TASK OBJECTIVE | Which lines of the entries below run from the one holding "- SP gets a" to the one holding "4. What lies", inclusive? Set down exactly those lines and no others.

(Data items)
<<<<

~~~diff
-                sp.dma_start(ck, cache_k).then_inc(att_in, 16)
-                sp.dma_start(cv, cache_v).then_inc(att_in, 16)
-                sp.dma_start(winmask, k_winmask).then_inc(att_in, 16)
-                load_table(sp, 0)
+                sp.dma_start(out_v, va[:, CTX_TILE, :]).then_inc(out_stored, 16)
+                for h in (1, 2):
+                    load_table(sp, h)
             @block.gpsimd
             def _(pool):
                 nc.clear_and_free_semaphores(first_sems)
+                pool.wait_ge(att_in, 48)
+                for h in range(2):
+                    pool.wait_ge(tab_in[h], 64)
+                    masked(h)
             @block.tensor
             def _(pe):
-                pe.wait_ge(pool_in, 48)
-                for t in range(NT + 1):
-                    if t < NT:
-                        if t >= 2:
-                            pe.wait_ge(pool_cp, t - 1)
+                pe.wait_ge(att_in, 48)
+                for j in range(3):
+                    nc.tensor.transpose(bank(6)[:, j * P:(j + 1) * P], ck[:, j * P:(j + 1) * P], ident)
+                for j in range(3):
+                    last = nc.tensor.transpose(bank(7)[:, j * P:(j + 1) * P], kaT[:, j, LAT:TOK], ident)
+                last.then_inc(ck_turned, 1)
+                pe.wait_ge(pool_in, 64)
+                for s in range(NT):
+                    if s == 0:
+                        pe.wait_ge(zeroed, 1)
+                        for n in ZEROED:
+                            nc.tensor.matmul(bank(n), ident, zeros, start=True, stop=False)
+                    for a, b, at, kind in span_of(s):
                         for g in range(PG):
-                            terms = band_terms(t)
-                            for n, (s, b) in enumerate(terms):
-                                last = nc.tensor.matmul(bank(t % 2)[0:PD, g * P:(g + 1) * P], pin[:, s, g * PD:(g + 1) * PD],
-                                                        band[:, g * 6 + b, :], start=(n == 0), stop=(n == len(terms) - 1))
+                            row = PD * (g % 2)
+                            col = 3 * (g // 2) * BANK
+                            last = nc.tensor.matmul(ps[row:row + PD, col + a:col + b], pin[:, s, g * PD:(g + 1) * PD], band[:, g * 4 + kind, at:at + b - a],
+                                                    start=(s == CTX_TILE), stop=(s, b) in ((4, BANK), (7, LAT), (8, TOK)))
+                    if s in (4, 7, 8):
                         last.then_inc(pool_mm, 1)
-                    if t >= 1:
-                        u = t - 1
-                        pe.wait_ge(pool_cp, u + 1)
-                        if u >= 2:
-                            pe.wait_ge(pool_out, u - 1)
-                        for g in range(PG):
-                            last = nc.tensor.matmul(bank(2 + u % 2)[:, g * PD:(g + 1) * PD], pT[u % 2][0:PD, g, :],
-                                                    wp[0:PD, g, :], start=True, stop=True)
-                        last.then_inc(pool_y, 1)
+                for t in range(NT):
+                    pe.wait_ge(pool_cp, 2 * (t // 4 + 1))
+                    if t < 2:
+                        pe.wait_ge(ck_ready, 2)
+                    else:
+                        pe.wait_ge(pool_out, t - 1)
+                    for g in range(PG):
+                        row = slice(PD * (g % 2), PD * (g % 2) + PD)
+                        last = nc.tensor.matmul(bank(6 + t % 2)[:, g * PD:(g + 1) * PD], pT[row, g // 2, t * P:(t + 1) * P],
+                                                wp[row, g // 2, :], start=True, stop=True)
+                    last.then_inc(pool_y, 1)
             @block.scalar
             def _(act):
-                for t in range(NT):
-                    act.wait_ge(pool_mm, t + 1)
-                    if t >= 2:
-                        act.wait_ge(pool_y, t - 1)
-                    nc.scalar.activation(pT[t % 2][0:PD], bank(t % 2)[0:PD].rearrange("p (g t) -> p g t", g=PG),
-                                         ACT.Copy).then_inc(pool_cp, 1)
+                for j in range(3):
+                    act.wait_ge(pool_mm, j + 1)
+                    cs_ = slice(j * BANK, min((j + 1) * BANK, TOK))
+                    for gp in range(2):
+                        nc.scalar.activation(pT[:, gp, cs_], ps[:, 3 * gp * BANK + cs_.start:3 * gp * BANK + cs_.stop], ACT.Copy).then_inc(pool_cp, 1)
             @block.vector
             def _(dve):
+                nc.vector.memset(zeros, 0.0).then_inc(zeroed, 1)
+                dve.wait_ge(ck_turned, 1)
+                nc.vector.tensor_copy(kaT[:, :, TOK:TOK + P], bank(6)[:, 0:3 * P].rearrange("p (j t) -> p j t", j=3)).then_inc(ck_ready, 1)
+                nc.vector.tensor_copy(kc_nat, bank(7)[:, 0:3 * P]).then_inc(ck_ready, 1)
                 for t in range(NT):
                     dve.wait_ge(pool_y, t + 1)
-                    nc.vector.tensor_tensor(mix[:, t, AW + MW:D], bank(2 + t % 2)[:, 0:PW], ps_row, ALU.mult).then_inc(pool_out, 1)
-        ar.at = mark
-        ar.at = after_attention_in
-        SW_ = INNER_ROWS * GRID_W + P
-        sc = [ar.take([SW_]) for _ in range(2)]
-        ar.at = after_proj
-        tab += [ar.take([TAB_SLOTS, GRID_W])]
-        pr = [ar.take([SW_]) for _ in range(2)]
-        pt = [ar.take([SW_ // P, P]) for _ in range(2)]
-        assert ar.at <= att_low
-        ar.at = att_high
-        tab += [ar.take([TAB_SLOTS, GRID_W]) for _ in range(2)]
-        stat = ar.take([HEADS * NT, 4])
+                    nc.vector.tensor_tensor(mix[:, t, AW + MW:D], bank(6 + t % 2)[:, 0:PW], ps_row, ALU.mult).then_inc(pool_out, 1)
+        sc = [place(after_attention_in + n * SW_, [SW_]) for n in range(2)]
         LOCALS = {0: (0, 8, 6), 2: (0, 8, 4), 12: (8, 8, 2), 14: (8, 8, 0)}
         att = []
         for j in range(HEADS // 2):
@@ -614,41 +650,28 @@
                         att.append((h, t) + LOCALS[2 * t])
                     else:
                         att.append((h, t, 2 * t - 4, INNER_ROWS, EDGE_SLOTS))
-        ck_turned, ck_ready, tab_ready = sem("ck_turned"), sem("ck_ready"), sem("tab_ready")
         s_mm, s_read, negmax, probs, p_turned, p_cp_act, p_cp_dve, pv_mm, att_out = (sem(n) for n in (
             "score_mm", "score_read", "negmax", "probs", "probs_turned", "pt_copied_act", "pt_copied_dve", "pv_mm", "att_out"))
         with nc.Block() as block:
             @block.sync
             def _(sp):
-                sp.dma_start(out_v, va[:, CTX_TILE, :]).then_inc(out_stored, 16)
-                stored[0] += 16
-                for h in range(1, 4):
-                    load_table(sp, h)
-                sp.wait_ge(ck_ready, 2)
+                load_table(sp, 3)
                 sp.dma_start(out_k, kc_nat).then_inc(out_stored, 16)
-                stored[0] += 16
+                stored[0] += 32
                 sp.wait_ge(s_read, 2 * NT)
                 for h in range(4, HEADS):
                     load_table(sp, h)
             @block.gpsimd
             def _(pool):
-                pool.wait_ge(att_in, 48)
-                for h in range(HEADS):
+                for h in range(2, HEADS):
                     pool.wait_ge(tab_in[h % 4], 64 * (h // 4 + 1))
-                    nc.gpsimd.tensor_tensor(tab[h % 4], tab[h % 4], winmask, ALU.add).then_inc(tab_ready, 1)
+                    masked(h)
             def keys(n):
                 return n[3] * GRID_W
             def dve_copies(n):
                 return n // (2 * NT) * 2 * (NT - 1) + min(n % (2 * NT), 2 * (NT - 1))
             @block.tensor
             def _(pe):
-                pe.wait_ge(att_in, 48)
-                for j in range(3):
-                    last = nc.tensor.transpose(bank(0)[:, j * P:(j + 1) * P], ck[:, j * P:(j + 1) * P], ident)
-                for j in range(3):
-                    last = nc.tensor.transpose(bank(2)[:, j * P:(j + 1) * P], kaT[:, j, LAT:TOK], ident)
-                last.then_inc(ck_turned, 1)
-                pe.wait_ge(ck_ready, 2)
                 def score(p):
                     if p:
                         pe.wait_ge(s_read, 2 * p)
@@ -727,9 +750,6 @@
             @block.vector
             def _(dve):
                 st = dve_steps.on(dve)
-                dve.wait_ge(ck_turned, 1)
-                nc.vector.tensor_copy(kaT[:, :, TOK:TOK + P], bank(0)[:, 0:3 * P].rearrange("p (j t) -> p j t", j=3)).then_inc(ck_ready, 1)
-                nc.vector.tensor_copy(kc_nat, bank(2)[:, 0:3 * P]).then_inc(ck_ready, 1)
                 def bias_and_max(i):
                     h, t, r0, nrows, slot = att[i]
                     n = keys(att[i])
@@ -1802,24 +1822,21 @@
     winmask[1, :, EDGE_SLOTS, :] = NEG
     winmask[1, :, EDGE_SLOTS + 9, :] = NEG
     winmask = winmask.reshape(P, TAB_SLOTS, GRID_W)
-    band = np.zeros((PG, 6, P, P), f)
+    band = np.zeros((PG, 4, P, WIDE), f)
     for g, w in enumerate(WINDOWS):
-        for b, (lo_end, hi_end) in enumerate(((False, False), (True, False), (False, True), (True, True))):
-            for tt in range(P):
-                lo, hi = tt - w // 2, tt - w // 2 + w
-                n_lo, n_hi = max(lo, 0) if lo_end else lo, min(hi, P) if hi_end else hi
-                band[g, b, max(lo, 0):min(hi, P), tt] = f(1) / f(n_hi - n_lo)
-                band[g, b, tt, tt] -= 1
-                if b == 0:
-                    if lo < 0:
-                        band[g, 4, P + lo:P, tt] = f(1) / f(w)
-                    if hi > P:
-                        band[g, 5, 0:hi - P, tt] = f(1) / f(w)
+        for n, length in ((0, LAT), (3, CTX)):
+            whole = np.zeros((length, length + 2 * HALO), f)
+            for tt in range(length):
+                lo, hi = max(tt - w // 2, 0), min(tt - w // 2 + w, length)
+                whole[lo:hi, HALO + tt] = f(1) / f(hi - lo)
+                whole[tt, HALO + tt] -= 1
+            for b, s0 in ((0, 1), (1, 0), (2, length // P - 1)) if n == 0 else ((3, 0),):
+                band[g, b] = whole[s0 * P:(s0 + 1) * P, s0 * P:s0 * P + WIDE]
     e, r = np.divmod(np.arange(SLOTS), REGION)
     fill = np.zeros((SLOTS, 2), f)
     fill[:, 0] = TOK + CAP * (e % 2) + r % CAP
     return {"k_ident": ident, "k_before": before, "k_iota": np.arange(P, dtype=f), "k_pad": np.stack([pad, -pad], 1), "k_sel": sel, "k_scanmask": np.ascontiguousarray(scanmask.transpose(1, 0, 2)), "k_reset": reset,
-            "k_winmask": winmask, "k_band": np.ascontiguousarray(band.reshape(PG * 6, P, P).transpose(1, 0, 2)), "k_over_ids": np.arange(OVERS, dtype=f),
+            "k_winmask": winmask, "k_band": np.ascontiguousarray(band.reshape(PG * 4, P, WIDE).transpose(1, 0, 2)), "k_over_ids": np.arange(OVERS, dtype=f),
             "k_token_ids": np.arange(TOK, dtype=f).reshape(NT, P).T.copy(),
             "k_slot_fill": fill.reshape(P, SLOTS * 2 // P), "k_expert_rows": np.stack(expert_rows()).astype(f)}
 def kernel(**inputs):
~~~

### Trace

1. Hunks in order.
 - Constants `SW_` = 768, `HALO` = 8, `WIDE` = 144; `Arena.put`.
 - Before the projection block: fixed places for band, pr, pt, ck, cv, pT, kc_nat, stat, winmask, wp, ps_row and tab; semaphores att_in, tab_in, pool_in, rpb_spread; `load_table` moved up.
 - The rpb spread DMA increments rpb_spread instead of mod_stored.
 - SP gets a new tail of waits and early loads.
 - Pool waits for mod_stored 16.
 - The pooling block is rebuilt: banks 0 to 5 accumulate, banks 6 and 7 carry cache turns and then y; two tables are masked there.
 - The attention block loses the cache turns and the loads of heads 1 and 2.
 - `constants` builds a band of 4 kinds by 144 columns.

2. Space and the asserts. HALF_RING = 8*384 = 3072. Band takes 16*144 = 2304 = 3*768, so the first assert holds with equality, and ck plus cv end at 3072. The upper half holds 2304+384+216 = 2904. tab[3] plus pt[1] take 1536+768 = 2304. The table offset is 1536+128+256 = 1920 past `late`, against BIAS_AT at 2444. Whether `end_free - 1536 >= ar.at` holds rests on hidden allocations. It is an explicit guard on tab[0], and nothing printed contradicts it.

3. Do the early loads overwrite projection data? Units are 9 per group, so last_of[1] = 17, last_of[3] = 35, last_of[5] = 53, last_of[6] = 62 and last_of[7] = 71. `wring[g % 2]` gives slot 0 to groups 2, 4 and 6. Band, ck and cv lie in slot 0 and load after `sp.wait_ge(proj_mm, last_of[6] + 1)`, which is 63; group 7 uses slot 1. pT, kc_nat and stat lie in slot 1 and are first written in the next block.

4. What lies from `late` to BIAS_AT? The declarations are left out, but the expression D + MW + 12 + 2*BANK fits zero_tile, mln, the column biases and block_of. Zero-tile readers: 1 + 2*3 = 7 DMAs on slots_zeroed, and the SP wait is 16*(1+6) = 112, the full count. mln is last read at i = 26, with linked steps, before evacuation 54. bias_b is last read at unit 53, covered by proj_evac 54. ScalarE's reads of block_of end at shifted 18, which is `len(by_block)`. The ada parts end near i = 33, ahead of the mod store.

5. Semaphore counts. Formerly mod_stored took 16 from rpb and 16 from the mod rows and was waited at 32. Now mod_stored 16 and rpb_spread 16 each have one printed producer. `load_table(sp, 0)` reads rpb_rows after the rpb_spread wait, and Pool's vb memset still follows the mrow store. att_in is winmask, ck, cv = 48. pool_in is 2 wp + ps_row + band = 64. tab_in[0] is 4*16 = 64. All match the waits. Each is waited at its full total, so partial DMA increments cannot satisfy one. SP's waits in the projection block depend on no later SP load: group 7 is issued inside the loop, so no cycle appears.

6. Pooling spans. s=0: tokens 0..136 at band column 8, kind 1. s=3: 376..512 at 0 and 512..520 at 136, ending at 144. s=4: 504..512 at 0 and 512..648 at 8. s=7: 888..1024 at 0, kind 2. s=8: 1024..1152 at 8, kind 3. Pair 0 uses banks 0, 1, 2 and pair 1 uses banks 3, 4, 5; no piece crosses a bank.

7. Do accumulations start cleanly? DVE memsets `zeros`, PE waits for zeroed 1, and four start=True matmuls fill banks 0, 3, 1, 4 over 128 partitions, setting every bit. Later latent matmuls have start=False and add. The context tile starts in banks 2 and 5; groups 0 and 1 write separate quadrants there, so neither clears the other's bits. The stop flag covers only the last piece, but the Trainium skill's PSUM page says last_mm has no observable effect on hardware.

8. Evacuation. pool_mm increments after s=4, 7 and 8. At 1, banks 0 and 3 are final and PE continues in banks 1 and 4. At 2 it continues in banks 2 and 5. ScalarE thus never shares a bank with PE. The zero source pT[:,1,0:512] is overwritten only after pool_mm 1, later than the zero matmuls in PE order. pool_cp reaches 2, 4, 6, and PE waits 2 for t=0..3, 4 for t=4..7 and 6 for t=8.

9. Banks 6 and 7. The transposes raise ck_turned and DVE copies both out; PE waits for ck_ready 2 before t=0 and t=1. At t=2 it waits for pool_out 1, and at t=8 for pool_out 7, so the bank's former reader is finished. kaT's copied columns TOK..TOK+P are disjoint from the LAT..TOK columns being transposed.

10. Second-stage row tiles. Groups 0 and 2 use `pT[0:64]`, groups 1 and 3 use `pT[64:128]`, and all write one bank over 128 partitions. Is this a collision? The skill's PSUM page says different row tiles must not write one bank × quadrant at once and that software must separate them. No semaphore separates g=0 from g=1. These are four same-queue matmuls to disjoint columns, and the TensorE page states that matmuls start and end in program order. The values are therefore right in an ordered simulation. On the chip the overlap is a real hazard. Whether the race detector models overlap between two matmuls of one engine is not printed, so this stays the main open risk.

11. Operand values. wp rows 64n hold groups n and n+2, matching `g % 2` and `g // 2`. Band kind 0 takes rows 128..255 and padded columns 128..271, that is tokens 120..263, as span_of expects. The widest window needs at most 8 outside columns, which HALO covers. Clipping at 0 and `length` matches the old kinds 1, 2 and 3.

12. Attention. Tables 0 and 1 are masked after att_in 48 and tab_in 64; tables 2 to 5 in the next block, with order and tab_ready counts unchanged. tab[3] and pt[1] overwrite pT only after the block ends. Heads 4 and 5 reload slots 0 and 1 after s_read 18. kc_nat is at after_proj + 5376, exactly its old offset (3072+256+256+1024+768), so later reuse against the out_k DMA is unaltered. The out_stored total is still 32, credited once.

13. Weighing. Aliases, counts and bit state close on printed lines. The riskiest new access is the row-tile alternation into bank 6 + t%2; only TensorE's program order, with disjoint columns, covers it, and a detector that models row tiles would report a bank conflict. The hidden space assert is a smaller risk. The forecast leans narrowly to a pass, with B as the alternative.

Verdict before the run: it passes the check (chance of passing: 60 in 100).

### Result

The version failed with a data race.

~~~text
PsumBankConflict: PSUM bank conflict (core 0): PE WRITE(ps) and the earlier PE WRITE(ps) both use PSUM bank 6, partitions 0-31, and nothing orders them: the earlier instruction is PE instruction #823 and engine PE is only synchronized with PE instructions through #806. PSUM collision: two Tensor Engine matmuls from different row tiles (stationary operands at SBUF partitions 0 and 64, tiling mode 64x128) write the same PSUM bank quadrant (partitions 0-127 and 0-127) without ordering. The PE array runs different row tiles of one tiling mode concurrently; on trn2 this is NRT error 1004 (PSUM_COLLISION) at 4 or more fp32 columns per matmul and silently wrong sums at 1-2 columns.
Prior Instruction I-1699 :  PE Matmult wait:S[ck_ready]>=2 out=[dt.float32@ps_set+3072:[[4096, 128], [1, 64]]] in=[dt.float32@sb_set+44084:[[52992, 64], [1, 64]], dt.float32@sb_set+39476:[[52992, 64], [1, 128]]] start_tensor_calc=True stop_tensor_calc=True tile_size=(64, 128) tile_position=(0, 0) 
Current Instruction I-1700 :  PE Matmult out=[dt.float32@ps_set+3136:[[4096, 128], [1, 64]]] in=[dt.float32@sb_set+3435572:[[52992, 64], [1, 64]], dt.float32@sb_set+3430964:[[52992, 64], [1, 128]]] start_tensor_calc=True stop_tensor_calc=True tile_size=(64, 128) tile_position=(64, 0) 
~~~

>>>>
<<<<

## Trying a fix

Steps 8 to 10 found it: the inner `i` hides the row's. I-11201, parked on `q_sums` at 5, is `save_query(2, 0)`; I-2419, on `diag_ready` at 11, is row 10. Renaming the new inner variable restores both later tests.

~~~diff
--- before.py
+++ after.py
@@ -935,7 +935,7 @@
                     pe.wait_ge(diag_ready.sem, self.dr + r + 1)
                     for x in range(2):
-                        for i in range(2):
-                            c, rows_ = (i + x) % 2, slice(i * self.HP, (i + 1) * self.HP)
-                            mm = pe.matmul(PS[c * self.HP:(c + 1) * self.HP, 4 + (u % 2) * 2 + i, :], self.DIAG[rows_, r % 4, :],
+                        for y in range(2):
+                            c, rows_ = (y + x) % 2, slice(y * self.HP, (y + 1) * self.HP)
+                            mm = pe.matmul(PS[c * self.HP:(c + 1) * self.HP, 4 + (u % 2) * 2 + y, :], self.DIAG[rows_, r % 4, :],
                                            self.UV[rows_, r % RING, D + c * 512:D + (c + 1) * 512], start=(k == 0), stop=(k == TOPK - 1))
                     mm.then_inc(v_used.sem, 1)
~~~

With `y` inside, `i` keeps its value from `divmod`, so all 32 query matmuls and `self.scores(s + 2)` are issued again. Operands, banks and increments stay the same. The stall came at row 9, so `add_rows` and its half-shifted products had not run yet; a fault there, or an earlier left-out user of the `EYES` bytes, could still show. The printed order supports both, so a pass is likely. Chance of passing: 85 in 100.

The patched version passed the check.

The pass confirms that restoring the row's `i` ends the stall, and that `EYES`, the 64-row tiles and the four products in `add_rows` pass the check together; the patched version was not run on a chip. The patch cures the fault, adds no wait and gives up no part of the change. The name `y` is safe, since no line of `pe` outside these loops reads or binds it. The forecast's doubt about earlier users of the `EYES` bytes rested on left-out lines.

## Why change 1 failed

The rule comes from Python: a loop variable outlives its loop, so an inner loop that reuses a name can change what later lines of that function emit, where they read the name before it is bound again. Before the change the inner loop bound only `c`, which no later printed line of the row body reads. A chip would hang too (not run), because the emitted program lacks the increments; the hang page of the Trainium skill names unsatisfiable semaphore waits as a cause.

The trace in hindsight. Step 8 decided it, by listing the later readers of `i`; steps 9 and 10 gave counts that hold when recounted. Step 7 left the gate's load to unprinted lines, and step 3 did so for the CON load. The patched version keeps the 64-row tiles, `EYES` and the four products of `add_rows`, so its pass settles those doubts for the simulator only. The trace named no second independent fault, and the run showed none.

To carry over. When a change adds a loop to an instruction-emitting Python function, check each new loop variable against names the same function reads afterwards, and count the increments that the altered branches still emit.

>>>>

ANSWER BELOW |
 - SP gets a new tail of waits and early loads.
 - Pool waits for mod_stored 16.
 - The pooling block is rebuilt: banks 0 to 5 accumulate, banks 6 and 7 carry cache turns and then y; two tables are masked there.
 - The attention block loses the cache turns and the loads of heads 1 and 2.
 - `constants` builds a band of 4 kinds by 144 columns.

2. Space and the asserts. HALF_RING = 8*384 = 3072. Band takes 16*144 = 2304 = 3*768, so the first assert holds with equality, and ck plus cv end at 3072. The upper half holds 2304+384+216 = 2904. tab[3] plus pt[1] take 1536+768 = 2304. The table offset is 1536+128+256 = 1920 past `late`, against BIAS_AT at 2444. Whether `end_free - 1536 >= ar.at` holds rests on hidden allocations. It is an explicit guard on tab[0], and nothing printed contradicts it.

3. Do the early loads overwrite projection data? Units are 9 per group, so last_of[1] = 17, last_of[3] = 35, last_of[5] = 53, last_of[6] = 62 and last_of[7] = 71. `wring[g % 2]` gives slot 0 to groups 2, 4 and 6. Band, ck and cv lie in slot 0 and load after `sp.wait_ge(proj_mm, last_of[6] + 1)`, which is 63; group 7 uses slot 1. pT, kc_nat and stat lie in slot 1 and are first written in the next block.

4. What lies from `late` to BIAS_AT? The declarations are left out, but the expression D + MW + 12 + 2*BANK fits zero_tile, mln, the column biases and block_of. Zero-tile readers: 1 + 2*3 = 7 DMAs on slots_zeroed, and the SP wait is 16*(1+6) = 112, the full count. mln is last read at i = 26, with linked steps, before evacuation 54. bias_b is last read at unit 53, covered by proj_evac 54. ScalarE's reads of block_of end at shifted 18, which is `len(by_block)`. The ada parts end near i = 33, ahead of the mod store.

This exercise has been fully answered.